= Beginning of Section =

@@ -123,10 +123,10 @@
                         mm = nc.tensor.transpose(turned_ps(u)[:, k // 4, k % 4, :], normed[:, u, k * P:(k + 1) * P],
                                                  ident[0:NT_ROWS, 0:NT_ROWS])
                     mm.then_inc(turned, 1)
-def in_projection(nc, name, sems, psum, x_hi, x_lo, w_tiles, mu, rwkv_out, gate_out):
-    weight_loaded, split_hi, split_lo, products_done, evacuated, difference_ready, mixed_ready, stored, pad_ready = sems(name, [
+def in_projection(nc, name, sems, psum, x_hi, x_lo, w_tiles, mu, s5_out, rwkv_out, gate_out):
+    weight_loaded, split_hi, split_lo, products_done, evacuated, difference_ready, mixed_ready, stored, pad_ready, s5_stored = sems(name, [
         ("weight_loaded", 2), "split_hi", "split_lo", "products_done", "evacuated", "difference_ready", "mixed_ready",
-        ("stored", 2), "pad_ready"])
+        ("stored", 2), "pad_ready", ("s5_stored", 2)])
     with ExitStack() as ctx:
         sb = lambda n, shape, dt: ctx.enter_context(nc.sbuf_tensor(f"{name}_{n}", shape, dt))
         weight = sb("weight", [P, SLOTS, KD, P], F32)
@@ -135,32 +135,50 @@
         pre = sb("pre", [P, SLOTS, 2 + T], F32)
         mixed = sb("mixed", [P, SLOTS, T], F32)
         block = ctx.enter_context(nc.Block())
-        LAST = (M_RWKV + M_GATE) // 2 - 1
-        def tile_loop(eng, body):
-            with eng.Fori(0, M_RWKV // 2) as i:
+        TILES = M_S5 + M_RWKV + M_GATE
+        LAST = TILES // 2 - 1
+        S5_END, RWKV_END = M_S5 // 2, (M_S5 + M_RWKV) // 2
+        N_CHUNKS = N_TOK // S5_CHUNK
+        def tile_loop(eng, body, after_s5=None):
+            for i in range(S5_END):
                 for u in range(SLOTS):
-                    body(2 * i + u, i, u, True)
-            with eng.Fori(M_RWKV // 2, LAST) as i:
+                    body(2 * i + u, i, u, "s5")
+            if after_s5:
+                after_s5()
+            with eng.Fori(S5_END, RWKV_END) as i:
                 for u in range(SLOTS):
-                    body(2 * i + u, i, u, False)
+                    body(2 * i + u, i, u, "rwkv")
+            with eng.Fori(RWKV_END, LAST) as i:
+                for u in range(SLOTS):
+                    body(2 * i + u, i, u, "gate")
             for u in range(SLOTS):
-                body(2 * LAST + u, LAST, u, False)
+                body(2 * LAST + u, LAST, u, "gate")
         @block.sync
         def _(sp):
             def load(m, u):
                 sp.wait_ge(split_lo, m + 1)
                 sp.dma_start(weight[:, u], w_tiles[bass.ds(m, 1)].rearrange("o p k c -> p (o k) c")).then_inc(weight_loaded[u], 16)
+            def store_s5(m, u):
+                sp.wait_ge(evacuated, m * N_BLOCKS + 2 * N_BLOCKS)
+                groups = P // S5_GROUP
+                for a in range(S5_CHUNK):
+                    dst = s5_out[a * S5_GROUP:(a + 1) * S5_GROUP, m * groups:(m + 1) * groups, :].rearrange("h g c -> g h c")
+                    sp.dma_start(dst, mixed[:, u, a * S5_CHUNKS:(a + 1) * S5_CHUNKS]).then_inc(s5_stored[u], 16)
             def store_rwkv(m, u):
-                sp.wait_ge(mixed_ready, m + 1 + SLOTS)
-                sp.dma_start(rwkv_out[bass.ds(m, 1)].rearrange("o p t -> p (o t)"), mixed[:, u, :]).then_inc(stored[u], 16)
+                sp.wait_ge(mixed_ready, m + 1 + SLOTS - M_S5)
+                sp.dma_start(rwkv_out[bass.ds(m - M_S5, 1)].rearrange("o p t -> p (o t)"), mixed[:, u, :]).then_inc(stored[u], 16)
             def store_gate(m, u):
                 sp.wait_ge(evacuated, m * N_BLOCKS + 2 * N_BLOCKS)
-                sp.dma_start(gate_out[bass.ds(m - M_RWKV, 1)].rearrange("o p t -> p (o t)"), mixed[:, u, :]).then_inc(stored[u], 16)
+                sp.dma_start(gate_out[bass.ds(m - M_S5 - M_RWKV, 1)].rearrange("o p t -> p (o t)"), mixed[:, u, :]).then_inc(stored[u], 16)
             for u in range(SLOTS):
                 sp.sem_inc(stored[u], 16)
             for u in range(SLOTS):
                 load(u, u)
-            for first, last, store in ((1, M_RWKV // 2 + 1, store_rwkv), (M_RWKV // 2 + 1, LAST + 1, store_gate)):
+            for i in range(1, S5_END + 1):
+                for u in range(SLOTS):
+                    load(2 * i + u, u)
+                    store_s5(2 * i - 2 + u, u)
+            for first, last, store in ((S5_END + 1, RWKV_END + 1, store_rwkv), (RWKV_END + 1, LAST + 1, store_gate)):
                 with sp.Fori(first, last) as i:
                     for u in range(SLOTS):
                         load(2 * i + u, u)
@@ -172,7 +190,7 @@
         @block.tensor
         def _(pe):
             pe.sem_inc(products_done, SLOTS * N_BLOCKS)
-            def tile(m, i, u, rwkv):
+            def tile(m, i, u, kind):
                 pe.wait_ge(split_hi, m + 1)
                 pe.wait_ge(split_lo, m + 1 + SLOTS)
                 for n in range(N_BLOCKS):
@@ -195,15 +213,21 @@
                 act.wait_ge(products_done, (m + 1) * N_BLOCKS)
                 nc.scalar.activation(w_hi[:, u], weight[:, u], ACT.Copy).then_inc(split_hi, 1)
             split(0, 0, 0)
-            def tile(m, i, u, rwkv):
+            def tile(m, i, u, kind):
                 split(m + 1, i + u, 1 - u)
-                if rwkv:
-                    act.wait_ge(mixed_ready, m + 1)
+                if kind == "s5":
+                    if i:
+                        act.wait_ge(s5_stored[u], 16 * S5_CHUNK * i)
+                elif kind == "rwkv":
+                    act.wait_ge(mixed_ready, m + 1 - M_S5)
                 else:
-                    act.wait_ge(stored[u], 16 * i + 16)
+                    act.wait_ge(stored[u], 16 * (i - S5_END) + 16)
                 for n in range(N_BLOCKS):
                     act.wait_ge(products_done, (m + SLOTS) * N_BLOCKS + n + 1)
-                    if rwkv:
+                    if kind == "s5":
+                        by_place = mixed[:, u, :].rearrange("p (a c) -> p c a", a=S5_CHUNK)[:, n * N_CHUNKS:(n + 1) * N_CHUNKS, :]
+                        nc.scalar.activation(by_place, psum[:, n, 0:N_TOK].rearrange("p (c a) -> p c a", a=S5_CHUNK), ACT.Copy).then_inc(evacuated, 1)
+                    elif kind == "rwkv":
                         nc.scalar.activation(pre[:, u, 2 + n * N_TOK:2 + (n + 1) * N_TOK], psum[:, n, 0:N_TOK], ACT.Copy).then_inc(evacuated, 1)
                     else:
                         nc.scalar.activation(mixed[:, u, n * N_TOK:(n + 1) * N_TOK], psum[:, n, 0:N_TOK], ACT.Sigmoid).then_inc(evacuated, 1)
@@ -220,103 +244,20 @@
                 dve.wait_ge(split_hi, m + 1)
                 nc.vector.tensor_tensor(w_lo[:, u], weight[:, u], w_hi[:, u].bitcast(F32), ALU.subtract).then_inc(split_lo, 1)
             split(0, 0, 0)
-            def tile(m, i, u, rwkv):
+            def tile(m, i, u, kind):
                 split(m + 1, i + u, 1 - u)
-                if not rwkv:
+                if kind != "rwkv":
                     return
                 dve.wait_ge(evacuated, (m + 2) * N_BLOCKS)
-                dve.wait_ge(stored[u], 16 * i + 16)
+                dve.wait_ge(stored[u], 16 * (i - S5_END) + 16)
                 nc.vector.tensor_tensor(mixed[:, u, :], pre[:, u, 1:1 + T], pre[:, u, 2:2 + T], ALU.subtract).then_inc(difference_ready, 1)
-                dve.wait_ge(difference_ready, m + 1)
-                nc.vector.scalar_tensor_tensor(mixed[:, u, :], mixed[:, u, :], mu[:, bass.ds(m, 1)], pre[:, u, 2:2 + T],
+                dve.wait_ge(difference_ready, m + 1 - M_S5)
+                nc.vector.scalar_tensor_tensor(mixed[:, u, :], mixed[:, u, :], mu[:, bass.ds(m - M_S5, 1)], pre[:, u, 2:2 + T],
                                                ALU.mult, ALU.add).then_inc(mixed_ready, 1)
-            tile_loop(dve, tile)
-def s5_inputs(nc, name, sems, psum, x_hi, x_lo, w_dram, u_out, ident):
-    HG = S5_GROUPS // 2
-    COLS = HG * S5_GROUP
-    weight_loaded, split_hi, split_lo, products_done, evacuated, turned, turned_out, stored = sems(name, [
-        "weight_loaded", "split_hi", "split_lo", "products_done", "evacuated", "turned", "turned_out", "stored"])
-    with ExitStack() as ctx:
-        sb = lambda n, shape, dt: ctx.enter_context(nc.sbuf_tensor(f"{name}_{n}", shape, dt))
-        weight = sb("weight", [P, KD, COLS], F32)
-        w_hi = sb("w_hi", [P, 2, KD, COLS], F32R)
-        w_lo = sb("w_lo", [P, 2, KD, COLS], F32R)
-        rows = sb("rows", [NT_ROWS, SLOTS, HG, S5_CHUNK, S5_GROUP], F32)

= End of Section =
= Beginning of Section =

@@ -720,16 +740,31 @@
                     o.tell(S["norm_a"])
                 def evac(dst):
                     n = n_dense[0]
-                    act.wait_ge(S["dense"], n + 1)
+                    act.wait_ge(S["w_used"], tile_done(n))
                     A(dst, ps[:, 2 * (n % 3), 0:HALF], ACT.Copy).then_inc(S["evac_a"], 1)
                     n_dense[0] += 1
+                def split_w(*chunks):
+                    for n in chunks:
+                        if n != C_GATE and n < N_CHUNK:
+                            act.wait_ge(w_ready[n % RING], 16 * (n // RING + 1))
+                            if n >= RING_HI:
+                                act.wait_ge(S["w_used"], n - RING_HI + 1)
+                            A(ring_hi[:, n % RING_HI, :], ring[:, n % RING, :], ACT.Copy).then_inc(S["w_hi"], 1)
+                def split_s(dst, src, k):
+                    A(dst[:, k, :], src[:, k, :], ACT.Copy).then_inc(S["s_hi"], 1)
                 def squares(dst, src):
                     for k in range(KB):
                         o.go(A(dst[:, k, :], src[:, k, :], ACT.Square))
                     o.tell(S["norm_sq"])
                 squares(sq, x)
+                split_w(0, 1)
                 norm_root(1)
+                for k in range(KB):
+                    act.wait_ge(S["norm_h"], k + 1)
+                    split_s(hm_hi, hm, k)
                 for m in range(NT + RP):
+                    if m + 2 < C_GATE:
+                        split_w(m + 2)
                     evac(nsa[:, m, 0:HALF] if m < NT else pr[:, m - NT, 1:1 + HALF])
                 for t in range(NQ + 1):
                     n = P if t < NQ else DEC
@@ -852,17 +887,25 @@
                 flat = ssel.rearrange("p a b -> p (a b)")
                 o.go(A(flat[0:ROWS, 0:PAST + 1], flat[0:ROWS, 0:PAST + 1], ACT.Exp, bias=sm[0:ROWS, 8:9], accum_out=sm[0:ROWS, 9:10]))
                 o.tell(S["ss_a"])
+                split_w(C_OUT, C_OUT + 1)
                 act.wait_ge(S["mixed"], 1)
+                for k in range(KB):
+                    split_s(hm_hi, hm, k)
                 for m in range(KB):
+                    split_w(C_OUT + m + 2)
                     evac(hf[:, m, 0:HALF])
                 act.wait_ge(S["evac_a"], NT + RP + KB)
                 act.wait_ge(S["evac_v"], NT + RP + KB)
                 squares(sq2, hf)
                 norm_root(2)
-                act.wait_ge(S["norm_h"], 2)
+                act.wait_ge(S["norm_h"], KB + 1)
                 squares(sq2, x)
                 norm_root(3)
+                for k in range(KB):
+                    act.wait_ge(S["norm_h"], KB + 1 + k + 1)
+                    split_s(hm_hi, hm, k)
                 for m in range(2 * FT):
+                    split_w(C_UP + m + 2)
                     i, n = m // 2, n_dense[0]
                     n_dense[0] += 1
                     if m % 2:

= End of Section =
= Beginning of Section =

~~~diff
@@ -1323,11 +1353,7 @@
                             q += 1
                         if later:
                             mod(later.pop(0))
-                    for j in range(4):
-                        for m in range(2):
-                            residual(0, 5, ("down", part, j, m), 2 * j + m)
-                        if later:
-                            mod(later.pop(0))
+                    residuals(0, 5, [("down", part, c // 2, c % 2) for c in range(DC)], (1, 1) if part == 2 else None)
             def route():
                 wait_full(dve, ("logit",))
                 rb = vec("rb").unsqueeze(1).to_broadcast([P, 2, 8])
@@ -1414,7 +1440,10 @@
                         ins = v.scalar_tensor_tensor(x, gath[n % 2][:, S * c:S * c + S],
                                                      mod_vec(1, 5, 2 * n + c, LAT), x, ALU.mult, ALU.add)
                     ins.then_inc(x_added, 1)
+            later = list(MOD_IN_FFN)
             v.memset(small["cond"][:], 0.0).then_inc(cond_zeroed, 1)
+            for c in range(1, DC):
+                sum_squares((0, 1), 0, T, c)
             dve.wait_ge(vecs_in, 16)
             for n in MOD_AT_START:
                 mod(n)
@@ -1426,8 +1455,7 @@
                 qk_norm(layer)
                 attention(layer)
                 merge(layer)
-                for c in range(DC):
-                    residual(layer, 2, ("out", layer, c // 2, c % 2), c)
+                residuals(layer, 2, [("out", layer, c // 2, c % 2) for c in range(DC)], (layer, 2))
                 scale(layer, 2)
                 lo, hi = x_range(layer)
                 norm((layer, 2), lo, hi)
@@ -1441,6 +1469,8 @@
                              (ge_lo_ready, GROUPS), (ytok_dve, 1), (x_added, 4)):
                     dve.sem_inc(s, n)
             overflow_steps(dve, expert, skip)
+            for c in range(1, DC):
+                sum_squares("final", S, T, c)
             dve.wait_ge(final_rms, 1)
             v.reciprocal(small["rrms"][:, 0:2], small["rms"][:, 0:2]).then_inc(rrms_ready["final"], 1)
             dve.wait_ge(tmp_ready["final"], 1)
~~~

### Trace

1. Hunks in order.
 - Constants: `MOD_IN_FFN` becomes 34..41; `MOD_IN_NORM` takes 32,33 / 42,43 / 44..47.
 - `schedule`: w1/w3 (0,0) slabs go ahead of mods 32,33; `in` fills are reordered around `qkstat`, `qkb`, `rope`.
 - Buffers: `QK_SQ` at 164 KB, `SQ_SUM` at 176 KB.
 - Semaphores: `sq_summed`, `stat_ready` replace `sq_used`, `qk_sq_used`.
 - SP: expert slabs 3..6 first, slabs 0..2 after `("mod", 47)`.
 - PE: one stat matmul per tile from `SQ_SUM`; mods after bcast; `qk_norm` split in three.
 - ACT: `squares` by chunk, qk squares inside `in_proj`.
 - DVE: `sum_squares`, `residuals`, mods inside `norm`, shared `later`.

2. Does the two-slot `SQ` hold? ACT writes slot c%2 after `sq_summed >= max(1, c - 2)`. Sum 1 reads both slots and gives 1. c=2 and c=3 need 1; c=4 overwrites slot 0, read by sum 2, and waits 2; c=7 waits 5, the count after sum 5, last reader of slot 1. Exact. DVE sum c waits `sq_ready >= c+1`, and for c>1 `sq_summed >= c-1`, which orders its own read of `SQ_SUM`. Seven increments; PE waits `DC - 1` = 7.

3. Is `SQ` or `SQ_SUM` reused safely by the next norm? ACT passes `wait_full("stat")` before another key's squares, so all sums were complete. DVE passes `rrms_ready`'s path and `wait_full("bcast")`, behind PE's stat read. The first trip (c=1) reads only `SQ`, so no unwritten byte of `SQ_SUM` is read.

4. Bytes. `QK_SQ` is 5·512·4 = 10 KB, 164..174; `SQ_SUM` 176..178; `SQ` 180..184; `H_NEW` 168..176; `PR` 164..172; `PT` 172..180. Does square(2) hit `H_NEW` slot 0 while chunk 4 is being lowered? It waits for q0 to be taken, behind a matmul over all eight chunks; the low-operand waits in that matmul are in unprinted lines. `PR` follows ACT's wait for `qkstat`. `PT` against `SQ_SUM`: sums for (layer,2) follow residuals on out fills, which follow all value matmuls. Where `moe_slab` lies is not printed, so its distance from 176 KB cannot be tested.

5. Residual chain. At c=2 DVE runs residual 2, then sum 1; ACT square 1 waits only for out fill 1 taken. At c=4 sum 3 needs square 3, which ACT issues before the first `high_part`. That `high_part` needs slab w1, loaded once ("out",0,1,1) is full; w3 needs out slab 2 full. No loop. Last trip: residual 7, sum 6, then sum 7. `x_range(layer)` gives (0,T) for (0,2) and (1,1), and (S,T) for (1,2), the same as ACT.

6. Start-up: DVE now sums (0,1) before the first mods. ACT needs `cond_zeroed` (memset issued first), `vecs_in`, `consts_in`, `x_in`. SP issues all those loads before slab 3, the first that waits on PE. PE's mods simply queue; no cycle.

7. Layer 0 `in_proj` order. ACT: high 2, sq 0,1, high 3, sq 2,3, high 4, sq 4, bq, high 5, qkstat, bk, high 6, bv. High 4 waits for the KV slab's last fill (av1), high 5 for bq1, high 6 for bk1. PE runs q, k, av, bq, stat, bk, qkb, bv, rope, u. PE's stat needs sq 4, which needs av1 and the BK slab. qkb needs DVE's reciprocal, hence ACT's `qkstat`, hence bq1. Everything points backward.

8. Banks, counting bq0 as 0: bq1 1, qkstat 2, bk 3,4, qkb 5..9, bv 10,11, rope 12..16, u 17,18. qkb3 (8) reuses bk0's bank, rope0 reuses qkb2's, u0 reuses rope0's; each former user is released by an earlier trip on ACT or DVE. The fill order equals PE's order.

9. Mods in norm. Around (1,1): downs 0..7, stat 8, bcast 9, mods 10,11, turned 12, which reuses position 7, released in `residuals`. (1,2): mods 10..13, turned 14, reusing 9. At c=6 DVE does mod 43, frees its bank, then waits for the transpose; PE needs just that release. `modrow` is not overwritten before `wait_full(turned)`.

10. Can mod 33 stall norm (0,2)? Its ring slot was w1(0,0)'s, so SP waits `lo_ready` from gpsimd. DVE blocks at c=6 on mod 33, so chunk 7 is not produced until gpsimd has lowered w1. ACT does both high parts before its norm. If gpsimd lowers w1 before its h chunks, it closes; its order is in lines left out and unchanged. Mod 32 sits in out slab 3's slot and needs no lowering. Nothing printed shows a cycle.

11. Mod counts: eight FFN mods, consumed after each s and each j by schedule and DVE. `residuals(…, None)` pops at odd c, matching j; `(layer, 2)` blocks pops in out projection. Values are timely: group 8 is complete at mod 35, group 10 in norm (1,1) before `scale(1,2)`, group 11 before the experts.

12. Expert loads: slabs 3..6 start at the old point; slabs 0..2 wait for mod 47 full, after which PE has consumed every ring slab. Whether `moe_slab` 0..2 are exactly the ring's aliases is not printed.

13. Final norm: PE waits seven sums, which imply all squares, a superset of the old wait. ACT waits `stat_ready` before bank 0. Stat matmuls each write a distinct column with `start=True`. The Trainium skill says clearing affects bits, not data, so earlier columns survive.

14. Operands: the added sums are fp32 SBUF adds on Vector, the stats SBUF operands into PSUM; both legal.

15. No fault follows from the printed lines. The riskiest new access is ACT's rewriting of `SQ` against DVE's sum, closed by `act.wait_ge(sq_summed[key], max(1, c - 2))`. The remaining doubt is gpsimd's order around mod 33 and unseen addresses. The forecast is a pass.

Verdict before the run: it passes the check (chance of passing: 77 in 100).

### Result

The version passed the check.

= End of Section =

Goal of the exercise | From the material above, retype precisely the lines between the line holding "5. Residual chain." and the line holding "9. Mods in norm.", inclusive, and nothing beyond them.

Answer box |
5. Residual chain. At c=2 DVE runs residual 2, then sum 1; ACT square 1 waits only for out fill 1 taken. At c=4 sum 3 needs square 3, which ACT issues before the first `high_part`. That `high_part` needs slab w1, loaded once ("out",0,1,1) is full; w3 needs out slab 2 full. No loop. Last trip: residual 7, sum 6, then sum 7. `x_range(layer)` gives (0,T) for (0,2) and (1,1), and (S,T) for (1,2), the same as ACT.

6. Start-up: DVE now sums (0,1) before the first mods. ACT needs `cond_zeroed` (memset issued first), `vecs_in`, `consts_in`, `x_in`. SP issues all those loads before slab 3, the first that waits on PE. PE's mods simply queue; no cycle.

7. Layer 0 `in_proj` order. ACT: high 2, sq 0,1, high 3, sq 2,3, high 4, sq 4, bq, high 5, qkstat, bk, high 6, bv. High 4 waits for the KV slab's last fill (av1), high 5 for bq1, high 6 for bk1. PE runs q, k, av, bq, stat, bk, qkb, bv, rope, u. PE's stat needs sq 4, which needs av1 and the BK slab. qkb needs DVE's reciprocal, hence ACT's `qkstat`, hence bq1. Everything points backward.

8. Banks, counting bq0 as 0: bq1 1, qkstat 2, bk 3,4, qkb 5..9, bv 10,11, rope 12..16, u 17,18. qkb3 (8) reuses bk0's bank, rope0 reuses qkb2's, u0 reuses rope0's; each former user is released by an earlier trip on ACT or DVE. The fill order equals PE's order.

9. Mods in norm. Around (1,1): downs 0..7, stat 8, bcast 9, mods 10,11, turned 12, which reuses position 7, released in `residuals`. (1,2): mods 10..13, turned 14, reusing 9. At c=6 DVE does mod 43, frees its bank, then waits for the transpose; PE needs just that release. `modrow` is not overwritten before `wait_full(turned)`.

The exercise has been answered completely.